━━ Extracted records ━━

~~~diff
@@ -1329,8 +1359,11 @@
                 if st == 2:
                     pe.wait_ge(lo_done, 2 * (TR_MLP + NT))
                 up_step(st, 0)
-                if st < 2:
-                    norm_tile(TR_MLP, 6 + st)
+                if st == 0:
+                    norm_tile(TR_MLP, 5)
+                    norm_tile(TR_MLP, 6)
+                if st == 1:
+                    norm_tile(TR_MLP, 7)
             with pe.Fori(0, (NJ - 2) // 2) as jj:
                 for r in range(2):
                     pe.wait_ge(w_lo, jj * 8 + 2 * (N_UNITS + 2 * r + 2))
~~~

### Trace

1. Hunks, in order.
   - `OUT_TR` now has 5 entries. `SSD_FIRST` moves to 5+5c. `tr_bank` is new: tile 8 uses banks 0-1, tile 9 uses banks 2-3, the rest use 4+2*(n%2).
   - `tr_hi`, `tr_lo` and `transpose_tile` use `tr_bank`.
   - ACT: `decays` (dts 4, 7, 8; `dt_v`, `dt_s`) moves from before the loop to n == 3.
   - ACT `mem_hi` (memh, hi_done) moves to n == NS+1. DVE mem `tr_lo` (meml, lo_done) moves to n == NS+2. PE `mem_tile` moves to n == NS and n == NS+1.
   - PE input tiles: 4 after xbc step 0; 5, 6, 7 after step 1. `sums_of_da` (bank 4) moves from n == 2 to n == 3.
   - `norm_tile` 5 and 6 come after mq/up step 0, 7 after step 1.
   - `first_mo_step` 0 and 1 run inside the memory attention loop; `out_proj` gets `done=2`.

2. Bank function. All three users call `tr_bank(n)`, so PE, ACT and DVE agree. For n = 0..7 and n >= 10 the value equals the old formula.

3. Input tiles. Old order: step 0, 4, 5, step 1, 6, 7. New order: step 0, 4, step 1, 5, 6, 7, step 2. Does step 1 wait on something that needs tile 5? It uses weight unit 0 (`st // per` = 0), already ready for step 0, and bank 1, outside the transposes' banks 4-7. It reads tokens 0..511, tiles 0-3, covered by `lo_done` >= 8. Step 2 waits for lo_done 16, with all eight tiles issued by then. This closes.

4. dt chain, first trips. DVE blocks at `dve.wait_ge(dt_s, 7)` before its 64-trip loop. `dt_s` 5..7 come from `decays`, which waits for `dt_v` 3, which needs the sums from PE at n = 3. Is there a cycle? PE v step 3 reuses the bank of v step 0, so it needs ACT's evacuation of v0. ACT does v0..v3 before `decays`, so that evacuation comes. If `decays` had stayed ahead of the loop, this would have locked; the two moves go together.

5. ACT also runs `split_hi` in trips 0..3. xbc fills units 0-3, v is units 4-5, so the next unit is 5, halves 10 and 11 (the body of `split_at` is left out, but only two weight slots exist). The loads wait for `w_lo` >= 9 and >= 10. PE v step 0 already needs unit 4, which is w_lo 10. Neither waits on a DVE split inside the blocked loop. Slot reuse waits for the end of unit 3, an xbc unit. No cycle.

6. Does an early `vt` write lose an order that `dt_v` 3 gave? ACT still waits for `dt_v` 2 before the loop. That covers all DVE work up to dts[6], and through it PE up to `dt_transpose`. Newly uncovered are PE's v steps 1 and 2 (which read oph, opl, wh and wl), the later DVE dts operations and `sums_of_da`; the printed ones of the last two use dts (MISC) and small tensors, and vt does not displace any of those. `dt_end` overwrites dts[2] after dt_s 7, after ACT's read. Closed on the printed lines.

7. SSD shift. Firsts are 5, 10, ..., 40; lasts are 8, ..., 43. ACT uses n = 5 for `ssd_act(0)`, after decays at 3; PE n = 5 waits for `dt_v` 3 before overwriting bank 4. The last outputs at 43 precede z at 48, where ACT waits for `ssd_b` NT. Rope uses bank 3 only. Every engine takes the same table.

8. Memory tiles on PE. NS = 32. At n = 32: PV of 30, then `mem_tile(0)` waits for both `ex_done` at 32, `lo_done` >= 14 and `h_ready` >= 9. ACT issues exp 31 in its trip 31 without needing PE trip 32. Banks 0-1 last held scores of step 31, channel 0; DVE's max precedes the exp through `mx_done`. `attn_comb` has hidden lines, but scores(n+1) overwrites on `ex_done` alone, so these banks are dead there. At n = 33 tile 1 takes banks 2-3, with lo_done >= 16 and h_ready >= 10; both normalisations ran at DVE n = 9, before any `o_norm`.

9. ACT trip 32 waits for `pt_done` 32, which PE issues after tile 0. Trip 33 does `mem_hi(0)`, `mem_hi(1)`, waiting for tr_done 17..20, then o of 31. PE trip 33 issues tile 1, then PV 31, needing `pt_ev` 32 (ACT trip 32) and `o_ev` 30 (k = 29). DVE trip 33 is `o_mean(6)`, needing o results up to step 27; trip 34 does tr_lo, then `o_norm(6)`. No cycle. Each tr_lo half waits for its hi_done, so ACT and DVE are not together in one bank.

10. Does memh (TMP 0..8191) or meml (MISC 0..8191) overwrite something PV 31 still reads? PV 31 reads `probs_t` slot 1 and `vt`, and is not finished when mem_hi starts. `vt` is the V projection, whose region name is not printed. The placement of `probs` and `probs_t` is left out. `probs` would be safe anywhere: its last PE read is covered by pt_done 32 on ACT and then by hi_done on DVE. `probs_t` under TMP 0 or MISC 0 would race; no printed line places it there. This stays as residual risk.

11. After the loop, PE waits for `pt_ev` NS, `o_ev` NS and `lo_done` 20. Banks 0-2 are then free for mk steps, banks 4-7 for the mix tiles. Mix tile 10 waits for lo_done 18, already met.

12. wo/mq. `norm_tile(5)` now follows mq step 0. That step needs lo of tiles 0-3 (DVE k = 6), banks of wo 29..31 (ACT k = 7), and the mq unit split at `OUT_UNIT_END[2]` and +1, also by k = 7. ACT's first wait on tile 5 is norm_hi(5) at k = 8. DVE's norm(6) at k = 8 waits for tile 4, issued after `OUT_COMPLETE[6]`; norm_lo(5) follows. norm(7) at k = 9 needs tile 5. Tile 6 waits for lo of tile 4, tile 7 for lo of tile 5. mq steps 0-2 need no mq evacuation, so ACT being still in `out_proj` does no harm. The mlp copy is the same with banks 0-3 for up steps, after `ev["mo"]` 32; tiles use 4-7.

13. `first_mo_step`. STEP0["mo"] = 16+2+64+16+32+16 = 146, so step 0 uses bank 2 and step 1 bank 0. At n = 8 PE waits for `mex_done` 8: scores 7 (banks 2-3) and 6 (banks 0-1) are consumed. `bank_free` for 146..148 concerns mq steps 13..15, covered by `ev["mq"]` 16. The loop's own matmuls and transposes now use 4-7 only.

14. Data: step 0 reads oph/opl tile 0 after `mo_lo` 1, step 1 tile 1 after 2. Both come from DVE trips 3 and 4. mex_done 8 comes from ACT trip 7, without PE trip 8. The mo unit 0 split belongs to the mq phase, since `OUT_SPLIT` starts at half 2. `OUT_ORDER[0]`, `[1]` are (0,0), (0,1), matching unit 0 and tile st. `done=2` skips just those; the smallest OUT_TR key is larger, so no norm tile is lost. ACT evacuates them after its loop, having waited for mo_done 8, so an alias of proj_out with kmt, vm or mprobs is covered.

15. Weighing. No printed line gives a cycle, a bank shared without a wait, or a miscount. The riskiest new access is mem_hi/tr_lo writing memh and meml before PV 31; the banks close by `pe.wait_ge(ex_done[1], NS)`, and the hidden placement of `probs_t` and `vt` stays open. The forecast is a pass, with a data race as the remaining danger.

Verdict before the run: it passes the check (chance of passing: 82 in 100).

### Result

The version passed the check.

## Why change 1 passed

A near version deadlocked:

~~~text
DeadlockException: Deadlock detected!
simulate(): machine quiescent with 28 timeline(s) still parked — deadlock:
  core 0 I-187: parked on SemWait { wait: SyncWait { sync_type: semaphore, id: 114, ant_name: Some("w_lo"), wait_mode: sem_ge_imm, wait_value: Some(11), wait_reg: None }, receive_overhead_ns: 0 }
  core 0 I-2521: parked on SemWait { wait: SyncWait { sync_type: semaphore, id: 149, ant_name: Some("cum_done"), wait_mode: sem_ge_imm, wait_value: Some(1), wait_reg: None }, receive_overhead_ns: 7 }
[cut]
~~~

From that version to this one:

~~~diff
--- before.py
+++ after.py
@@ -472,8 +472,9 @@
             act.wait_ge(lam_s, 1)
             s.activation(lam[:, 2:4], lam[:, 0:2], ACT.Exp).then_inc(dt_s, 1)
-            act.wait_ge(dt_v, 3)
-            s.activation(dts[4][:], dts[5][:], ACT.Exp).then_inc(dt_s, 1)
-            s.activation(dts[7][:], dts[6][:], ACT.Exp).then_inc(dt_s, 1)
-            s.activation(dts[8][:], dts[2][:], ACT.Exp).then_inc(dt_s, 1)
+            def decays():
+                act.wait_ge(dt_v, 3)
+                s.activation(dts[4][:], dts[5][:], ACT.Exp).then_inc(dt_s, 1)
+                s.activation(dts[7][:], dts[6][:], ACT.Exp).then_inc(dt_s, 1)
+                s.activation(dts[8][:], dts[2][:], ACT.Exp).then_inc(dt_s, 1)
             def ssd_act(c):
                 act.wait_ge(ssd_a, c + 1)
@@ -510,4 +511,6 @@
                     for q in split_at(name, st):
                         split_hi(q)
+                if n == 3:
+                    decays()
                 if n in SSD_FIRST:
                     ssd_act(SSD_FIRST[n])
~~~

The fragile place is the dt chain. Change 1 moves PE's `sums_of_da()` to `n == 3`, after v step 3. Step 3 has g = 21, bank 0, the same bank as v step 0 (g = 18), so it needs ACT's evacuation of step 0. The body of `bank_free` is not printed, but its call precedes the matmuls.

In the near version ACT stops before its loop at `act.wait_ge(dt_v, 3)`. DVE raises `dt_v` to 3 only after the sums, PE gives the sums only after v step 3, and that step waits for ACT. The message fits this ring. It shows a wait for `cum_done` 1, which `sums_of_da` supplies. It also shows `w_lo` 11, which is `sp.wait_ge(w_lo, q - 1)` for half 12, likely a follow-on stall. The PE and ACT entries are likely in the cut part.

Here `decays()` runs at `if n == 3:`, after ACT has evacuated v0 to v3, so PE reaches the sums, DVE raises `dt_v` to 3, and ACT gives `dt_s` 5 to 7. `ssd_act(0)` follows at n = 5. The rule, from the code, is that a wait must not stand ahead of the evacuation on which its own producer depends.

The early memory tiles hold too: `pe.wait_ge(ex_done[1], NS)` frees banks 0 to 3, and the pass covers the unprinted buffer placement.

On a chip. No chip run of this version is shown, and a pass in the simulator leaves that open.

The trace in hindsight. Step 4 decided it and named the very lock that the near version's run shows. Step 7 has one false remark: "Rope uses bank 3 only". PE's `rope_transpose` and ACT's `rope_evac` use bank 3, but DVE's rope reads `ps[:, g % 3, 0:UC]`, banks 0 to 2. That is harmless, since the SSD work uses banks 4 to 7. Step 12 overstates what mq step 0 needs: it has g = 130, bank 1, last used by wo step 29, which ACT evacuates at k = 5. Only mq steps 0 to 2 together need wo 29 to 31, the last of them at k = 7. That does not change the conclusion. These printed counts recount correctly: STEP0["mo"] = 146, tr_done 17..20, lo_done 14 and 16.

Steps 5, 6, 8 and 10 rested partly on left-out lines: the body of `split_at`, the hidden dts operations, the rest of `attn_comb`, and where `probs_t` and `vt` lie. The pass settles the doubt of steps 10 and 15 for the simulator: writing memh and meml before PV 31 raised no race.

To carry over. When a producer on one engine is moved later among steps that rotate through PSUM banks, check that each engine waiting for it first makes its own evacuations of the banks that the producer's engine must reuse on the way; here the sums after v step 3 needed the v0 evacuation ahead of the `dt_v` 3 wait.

━━━

**Work request:** Looking at the entries above, can you reproduce exactly the lines from the one that holds "loop to n == 3." through the one that holds "3. Input tiles.", and only those?

**Response box:**
   - ACT: `decays` (dts 4, 7, 8; `dt_v`, `dt_s`) moves from before the loop to n == 3.
   - ACT `mem_hi` (memh, hi_done) moves to n == NS+1. DVE mem `tr_lo` (meml, lo_done) moves to n == NS+2. PE `mem_tile` moves to n == NS and n == NS+1.
   - PE input tiles: 4 after xbc step 0; 5, 6, 7 after step 1. `sums_of_da` (bank 4) moves from n == 2 to n == 3.
   - `norm_tile` 5 and 6 come after mq/up step 0, 7 after step 1.
   - `first_mo_step` 0 and 1 run inside the memory attention loop; `out_proj` gets `done=2`.

2. Bank function. All three users call `tr_bank(n)`, so PE, ACT and DVE agree. For n = 0..7 and n >= 10 the value equals the old formula.

3. Input tiles. Old order: step 0, 4, 5, step 1, 6, 7. New order: step 0, 4, step 1, 5, 6, 7, step 2. Does step 1 wait on something that needs tile 5? It uses weight unit 0 (`st // per` = 0), already ready for step 0, and bank 1, outside the transposes' banks 4-7. It reads tokens 0..511, tiles 0-3, covered by `lo_done` >= 8. Step 2 waits for lo_done 16, with all eight tiles issued by then. This closes.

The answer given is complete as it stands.